Required work:
A line belongs in the answer if it contains "dict"; copy every such line from the entries below.

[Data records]

[Start of section]

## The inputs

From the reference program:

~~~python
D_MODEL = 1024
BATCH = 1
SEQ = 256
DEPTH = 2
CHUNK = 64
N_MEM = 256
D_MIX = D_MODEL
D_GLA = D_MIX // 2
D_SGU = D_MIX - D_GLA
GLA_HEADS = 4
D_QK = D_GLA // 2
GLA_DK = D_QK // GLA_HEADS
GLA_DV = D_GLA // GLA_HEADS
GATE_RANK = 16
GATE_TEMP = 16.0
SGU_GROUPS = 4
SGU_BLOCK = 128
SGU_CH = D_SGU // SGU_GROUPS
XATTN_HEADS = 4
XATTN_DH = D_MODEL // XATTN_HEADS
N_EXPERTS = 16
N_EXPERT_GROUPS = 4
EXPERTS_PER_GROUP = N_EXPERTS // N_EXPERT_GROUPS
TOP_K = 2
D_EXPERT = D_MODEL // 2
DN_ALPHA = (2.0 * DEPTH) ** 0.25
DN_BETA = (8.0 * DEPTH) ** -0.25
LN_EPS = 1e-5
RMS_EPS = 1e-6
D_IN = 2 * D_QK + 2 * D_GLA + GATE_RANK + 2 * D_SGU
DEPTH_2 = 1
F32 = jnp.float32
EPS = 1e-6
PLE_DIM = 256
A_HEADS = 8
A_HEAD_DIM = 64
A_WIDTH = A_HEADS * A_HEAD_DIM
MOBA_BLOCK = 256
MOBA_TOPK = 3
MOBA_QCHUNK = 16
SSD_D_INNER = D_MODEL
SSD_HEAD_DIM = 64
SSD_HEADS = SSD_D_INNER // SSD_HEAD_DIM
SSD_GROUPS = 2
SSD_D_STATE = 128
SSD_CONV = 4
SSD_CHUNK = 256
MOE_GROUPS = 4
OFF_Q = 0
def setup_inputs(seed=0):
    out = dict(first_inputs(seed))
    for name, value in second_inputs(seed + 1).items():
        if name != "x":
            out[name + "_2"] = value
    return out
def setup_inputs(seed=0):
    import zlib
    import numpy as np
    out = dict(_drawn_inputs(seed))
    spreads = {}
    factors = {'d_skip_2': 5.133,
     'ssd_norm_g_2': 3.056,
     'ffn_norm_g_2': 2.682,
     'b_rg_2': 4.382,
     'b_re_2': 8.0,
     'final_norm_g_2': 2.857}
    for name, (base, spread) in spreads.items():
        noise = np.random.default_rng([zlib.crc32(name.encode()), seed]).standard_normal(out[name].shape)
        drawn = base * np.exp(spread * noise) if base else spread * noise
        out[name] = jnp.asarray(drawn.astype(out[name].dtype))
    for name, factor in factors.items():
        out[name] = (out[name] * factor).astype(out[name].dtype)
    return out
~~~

[End of section]

Reply to the exercise:
    out = dict(first_inputs(seed))
    out = dict(_drawn_inputs(seed))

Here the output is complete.